Copy out the entries below exactly as they stand, but only from the line containing "HGRN_HEADS = D_MODEL // HGRN_EXPAND" through the line containing "for name, (base, spread)".

(Dataset entries)
:::::

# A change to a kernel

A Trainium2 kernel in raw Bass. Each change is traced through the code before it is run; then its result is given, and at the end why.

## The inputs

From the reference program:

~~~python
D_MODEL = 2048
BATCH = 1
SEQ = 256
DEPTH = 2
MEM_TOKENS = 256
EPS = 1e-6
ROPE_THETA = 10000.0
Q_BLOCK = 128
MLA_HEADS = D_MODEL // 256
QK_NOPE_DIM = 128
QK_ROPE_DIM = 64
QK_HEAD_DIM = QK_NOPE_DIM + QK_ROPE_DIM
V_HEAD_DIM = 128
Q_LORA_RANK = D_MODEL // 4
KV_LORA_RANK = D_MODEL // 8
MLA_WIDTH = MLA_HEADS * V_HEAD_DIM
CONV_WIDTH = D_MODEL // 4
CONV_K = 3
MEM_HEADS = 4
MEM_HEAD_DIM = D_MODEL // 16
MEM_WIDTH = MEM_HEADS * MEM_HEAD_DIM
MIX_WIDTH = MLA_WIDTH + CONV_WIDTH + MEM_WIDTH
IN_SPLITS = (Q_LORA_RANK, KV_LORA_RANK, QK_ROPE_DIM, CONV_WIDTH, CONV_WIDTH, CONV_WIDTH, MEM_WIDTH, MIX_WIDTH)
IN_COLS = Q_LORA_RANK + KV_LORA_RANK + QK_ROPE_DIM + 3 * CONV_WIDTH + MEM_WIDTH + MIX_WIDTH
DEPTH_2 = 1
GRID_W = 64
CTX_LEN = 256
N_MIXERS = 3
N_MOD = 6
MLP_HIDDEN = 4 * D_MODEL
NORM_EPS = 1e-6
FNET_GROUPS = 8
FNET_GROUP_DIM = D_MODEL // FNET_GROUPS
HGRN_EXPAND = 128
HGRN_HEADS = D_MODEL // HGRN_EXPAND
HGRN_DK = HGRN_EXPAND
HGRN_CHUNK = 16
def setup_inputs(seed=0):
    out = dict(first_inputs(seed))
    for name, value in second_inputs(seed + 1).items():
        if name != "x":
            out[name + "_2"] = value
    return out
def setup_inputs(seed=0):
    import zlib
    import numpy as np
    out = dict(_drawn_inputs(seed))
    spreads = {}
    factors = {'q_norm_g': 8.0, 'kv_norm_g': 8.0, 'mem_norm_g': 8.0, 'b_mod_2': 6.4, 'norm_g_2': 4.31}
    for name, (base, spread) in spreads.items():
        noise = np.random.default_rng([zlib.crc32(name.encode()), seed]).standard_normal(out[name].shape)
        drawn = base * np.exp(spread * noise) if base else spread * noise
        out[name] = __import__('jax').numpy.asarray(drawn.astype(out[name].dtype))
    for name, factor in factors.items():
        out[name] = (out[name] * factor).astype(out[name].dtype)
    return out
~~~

:::::

### Problem solution
HGRN_HEADS = D_MODEL // HGRN_EXPAND
HGRN_DK = HGRN_EXPAND
HGRN_CHUNK = 16
def setup_inputs(seed=0):
    out = dict(first_inputs(seed))
    for name, value in second_inputs(seed + 1).items():
        if name != "x":
            out[name + "_2"] = value
    return out
def setup_inputs(seed=0):
    import zlib
    import numpy as np
    out = dict(_drawn_inputs(seed))
    spreads = {}
    factors = {'q_norm_g': 8.0, 'kv_norm_g': 8.0, 'mem_norm_g': 8.0, 'b_mod_2': 6.4, 'norm_g_2': 4.31}
    for name, (base, spread) in spreads.items():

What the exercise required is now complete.